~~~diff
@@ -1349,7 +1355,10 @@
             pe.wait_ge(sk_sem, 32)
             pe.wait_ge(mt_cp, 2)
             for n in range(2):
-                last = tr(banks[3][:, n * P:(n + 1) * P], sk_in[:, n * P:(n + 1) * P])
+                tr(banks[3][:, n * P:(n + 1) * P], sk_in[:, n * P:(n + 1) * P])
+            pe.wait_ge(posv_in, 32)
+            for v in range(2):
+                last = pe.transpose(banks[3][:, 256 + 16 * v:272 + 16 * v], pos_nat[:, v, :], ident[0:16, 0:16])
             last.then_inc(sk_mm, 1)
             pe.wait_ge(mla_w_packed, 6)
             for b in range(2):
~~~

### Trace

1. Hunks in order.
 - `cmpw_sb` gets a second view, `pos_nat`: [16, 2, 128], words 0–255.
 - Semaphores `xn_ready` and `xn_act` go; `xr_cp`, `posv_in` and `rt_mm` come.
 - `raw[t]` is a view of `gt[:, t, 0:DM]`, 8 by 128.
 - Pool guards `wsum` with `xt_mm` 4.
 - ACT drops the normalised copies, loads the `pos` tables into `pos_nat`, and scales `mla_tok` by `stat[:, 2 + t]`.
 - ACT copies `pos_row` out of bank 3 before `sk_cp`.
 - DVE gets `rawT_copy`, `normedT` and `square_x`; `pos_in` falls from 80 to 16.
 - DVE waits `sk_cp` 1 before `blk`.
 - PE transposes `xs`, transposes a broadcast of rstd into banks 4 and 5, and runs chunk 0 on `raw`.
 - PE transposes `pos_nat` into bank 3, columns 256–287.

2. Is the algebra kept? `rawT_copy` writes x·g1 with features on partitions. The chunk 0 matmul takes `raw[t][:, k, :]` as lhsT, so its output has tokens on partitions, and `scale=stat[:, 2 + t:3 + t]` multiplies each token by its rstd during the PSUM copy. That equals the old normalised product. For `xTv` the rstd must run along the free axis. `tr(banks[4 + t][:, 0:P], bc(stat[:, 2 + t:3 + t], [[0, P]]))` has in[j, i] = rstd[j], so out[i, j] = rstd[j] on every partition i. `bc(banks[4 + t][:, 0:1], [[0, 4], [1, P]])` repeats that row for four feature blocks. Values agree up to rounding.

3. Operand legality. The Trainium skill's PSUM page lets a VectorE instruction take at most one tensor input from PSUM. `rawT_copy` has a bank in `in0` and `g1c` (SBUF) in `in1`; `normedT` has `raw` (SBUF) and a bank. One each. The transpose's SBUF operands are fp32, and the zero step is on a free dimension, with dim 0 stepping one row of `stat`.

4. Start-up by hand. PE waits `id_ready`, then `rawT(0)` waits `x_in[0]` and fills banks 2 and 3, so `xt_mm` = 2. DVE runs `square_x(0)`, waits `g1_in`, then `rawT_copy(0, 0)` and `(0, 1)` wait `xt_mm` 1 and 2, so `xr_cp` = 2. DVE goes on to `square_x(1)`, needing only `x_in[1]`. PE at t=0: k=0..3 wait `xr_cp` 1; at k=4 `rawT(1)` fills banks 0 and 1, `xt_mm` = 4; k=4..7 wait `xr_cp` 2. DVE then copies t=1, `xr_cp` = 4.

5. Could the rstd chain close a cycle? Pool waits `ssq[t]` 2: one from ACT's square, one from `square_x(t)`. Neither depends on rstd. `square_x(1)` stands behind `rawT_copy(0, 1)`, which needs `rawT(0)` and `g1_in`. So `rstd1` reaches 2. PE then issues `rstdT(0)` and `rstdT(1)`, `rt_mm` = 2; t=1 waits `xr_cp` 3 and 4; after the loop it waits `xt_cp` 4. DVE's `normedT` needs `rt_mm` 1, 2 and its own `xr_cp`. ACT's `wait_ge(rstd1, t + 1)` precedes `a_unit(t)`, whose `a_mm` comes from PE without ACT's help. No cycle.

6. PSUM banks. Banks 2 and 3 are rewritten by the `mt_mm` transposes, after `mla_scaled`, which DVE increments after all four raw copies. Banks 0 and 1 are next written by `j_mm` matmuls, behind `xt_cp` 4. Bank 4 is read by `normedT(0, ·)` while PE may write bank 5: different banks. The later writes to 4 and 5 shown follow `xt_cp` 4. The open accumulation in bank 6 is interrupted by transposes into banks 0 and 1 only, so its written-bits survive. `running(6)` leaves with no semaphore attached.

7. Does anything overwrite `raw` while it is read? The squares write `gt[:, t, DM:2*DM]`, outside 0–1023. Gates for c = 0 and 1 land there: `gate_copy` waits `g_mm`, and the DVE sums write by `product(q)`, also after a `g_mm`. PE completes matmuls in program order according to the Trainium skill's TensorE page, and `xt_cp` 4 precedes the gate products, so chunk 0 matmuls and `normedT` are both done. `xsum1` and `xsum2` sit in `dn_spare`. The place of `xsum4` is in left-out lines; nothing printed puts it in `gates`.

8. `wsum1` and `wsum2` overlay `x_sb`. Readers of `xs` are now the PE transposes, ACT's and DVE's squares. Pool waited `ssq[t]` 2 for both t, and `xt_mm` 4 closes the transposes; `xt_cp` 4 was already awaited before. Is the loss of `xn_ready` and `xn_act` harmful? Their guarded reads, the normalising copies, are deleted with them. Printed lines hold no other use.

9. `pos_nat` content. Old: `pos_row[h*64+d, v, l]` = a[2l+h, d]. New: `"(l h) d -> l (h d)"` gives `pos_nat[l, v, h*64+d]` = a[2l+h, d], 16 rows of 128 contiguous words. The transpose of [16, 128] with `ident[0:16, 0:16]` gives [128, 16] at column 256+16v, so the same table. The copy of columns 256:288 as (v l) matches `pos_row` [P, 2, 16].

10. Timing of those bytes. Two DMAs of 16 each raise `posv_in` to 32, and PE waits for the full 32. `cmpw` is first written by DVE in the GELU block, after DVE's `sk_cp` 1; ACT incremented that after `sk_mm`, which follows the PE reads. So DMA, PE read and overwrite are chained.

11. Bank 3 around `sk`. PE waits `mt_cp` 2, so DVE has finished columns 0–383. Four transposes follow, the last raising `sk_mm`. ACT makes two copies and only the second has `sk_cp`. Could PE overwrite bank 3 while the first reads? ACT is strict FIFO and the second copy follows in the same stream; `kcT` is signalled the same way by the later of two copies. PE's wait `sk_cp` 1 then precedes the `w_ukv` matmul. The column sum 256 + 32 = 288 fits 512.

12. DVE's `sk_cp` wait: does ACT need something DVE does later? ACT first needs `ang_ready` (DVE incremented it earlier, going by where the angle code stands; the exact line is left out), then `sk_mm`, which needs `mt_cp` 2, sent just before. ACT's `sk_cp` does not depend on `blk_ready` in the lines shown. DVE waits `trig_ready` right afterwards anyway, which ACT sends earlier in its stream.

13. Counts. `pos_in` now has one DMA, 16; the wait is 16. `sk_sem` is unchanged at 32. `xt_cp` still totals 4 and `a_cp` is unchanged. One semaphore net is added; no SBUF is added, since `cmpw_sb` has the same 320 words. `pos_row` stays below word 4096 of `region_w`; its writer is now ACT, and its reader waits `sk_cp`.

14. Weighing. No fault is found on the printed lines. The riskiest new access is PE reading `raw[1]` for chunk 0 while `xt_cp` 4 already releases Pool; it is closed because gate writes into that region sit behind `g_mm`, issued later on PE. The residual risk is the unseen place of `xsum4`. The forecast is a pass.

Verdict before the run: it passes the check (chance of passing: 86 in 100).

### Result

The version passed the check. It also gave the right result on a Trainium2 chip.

...

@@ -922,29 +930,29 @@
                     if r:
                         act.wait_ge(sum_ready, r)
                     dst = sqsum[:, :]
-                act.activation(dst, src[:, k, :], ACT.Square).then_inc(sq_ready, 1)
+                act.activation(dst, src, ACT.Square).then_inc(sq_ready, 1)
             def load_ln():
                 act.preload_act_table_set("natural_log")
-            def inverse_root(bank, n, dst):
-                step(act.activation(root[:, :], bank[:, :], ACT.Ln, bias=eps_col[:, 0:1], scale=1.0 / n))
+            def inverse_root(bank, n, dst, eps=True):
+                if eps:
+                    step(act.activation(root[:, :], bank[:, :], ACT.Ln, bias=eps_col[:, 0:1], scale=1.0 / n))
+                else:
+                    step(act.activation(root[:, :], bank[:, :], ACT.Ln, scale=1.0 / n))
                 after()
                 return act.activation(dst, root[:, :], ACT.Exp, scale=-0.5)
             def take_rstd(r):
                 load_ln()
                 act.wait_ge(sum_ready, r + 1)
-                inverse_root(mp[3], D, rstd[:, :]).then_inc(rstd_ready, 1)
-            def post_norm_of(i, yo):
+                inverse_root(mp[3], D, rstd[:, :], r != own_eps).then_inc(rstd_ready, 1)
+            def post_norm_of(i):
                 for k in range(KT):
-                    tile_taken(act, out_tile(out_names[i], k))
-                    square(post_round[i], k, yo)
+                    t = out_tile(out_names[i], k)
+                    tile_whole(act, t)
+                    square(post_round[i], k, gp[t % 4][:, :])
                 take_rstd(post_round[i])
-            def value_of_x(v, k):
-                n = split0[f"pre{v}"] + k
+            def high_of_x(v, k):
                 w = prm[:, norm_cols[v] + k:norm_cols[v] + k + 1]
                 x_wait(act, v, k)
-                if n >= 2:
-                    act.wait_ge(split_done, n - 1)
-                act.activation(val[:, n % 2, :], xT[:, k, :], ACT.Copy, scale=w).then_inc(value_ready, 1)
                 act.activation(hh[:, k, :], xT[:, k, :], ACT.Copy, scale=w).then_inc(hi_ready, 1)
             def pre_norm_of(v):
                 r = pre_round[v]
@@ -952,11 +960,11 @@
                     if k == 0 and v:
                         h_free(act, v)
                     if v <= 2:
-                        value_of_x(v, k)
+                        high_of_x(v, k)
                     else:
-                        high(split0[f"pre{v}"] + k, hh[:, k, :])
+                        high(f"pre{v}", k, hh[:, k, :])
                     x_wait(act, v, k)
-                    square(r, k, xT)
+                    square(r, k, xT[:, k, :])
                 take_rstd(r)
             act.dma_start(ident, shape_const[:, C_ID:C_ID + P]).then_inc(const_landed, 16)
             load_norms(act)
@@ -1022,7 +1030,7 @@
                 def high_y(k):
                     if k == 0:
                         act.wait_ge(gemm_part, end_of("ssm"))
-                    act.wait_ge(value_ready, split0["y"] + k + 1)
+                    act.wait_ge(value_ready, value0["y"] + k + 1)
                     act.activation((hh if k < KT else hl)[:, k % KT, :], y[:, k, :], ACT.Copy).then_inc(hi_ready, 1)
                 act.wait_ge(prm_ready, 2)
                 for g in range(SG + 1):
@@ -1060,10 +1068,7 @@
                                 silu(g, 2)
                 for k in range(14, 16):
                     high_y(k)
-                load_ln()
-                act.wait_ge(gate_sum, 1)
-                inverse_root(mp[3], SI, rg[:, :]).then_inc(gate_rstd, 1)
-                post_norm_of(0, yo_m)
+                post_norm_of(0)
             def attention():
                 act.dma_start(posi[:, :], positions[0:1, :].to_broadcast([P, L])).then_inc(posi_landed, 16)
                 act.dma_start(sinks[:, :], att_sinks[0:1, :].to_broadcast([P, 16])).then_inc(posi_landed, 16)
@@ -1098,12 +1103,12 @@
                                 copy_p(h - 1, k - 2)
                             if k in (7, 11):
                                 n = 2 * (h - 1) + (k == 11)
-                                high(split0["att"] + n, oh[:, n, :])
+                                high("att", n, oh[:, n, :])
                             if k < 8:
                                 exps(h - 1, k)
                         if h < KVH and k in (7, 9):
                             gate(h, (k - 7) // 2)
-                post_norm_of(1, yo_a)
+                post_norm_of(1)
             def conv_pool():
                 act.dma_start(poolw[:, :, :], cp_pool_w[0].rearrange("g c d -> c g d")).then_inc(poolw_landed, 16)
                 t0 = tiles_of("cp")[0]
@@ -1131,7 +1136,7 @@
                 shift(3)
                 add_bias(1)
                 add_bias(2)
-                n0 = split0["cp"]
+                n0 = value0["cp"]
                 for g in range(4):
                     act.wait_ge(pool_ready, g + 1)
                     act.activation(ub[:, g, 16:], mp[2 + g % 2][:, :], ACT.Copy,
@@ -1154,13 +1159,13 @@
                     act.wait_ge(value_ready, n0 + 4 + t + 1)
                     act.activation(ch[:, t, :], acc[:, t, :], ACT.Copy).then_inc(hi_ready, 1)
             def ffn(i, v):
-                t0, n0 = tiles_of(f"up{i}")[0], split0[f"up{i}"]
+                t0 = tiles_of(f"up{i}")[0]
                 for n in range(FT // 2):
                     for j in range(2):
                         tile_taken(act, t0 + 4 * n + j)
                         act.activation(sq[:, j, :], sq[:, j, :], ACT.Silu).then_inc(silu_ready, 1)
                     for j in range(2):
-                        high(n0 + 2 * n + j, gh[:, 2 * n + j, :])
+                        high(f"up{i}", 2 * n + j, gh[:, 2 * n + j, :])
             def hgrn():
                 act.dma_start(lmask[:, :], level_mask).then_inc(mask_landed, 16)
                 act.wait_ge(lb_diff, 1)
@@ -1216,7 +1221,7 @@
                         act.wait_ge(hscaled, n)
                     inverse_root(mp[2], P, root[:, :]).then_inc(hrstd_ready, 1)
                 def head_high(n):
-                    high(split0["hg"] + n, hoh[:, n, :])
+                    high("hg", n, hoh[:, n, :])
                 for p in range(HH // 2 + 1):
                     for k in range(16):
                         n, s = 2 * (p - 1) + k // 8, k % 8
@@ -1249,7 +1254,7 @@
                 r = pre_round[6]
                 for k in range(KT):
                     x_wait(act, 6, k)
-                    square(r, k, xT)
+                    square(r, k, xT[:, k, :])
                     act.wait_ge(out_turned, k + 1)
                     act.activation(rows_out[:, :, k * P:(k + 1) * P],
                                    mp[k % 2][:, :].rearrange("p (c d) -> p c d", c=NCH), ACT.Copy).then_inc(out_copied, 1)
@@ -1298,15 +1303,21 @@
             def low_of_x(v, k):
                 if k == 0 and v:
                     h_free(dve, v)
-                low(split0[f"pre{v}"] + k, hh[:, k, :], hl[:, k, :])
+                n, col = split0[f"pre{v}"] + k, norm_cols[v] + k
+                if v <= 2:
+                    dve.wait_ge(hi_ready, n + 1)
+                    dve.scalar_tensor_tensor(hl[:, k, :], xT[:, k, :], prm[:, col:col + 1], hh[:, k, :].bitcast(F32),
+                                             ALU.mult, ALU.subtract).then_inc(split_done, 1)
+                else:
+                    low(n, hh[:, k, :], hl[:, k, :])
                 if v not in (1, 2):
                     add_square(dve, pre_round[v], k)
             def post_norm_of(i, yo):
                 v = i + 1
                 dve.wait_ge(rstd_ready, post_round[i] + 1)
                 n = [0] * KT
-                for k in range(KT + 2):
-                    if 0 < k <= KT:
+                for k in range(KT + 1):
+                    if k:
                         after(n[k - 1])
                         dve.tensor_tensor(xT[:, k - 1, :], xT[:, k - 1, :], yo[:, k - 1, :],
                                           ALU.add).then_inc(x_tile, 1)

--

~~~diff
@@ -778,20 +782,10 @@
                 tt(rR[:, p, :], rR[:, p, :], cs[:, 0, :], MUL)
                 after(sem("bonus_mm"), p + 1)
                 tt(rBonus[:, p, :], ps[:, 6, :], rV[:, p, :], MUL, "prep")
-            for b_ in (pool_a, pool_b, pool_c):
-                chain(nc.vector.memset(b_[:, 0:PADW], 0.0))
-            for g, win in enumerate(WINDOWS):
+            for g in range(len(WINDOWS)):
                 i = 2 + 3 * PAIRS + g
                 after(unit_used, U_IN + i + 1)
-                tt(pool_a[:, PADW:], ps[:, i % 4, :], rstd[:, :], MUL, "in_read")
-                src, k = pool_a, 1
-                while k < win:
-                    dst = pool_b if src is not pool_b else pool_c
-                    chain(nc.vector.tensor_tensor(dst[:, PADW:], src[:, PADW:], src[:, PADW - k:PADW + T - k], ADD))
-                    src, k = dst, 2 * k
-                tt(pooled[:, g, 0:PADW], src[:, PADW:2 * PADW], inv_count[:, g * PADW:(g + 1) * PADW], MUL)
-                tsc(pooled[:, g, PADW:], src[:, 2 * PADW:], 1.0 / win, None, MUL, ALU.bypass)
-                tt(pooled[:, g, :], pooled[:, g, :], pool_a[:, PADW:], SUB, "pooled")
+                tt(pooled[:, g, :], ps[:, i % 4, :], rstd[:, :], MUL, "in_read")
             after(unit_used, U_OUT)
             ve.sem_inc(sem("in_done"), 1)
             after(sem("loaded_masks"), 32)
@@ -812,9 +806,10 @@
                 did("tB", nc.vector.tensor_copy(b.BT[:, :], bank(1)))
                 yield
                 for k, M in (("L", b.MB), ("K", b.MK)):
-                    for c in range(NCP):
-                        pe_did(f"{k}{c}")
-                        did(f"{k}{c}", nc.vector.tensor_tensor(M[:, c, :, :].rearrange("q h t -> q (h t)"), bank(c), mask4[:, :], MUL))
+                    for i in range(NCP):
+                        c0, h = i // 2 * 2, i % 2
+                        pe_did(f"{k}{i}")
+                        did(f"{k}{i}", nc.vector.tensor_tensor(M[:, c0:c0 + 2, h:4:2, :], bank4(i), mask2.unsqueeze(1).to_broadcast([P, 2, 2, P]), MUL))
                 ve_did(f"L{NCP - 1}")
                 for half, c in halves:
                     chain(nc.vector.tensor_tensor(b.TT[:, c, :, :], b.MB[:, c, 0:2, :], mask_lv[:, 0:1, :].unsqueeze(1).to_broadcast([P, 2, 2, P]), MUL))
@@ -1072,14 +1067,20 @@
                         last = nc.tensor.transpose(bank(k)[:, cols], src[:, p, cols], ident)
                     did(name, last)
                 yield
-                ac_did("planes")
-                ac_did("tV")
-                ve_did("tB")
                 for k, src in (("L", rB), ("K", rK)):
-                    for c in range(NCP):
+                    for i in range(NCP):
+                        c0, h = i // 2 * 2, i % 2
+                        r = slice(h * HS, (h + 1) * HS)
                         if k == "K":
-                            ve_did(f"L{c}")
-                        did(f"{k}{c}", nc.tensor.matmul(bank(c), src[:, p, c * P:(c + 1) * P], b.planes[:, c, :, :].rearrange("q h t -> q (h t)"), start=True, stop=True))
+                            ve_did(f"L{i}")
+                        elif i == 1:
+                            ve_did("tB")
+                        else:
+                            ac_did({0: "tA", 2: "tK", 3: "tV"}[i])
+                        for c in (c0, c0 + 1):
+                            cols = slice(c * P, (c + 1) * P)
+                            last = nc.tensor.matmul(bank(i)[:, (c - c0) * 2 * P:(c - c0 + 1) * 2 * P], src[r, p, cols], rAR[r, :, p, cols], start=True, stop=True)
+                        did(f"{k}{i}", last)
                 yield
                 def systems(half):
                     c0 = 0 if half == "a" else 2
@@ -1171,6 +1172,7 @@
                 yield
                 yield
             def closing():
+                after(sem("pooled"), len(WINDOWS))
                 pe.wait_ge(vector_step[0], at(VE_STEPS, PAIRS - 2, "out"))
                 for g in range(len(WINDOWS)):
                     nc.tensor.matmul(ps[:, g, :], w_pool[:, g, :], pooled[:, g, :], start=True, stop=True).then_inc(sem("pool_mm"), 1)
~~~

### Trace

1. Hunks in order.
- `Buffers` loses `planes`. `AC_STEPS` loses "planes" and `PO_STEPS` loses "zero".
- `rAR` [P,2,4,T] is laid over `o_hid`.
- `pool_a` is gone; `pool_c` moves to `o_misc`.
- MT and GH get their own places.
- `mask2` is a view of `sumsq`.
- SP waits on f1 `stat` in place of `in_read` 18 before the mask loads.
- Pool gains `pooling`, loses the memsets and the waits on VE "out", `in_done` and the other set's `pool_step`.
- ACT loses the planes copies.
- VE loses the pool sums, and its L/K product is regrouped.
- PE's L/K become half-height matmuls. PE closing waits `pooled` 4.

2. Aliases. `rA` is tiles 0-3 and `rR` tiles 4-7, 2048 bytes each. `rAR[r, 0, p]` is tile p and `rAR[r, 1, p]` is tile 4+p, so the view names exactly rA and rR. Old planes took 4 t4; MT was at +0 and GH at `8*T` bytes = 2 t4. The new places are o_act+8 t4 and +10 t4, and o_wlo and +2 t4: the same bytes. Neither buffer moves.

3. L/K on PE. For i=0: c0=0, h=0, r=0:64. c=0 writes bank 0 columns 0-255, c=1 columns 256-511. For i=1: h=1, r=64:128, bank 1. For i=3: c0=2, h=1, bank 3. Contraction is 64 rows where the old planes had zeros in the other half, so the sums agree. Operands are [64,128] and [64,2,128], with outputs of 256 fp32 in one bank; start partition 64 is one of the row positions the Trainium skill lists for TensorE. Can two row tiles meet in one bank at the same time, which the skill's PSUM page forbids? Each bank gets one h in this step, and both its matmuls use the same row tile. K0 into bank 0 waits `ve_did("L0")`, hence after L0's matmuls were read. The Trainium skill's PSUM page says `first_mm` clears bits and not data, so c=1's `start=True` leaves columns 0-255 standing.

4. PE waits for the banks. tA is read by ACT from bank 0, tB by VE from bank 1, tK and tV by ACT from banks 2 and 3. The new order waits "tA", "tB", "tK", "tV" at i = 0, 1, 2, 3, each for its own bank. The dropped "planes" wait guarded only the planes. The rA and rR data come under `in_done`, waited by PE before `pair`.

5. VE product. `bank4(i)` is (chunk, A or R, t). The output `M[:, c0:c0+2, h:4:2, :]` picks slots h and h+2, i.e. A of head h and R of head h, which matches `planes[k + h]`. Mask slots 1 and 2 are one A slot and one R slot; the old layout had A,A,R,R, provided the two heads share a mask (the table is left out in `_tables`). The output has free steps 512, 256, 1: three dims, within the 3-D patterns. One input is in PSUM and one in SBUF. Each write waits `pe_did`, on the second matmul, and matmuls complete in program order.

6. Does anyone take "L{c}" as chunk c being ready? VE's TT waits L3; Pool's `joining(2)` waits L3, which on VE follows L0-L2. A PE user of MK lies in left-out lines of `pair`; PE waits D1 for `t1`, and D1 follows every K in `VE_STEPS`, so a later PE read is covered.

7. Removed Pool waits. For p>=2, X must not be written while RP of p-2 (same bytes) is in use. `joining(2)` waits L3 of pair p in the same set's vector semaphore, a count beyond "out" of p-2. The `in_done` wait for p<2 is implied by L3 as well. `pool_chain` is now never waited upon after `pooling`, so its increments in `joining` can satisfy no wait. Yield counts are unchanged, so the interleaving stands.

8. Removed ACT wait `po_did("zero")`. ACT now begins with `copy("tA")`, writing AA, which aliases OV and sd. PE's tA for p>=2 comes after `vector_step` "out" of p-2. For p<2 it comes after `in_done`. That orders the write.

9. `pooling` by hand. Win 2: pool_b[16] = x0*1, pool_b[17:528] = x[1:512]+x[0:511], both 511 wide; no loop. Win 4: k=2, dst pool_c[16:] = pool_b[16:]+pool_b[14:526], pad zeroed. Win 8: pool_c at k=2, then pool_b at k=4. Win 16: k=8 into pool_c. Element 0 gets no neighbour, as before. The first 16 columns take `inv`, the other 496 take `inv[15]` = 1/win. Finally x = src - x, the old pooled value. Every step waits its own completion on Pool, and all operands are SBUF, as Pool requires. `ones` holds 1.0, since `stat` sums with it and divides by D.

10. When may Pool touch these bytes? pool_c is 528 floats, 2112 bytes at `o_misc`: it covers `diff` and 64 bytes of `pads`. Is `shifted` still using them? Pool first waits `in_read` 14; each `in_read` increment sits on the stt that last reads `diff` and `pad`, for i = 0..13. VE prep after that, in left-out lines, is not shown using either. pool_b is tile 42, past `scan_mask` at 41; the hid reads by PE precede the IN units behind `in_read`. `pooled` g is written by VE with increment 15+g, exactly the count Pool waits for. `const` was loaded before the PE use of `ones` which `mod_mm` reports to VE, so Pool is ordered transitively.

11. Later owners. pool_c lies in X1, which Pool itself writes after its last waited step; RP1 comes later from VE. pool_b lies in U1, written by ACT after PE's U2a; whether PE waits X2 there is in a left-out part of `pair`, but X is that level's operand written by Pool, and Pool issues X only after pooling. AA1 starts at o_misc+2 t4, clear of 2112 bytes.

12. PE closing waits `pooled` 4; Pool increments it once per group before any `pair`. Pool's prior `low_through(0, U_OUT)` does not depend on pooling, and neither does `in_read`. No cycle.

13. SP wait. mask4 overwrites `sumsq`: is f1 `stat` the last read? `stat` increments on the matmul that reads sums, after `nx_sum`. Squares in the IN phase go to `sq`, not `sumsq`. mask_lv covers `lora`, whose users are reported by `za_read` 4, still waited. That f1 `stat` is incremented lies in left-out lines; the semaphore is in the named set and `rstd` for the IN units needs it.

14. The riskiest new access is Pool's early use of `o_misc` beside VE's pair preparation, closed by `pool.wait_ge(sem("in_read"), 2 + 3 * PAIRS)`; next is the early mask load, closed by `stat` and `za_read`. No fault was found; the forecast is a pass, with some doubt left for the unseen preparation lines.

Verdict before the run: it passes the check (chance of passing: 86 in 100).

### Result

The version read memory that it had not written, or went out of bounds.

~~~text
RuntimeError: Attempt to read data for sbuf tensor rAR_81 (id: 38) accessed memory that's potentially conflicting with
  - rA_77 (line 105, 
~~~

→ WHAT THIS TASK INVOLVES
Each line in which the string "TensorE" is found must be copied from the data.

→ OUTPUT
7. Does anything overwrite `raw` while it is read? The squares write `gt[:, t, DM:2*DM]`, outside 0–1023. Gates for c = 0 and 1 land there: `gate_copy` waits `g_mm`, and the DVE sums write by `product(q)`, also after a `g_mm`. PE completes matmuls in program order according to the Trainium skill's TensorE page, and `xt_cp` 4 precedes the gate products, so chunk 0 matmuls and `normedT` are both done. `xsum1` and `xsum2` sit in `dn_spare`. The place of `xsum4` is in left-out lines; nothing printed puts it in `gates`.
3. L/K on PE. For i=0: c0=0, h=0, r=0:64. c=0 writes bank 0 columns 0-255, c=1 columns 256-511. For i=1: h=1, r=64:128, bank 1. For i=3: c0=2, h=1, bank 3. Contraction is 64 rows where the old planes had zeros in the other half, so the sums agree. Operands are [64,128] and [64,2,128], with outputs of 256 fp32 in one bank; start partition 64 is one of the row positions the Trainium skill lists for TensorE. Can two row tiles meet in one bank at the same time, which the skill's PSUM page forbids? Each bank gets one h in this step, and both its matmuls use the same row tile. K0 into bank 0 waits `ve_did("L0")`, hence after L0's matmuls were read. The Trainium skill's PSUM page says `first_mm` clears bits and not data, so c=1's `start=True` leaves columns 0-255 standing.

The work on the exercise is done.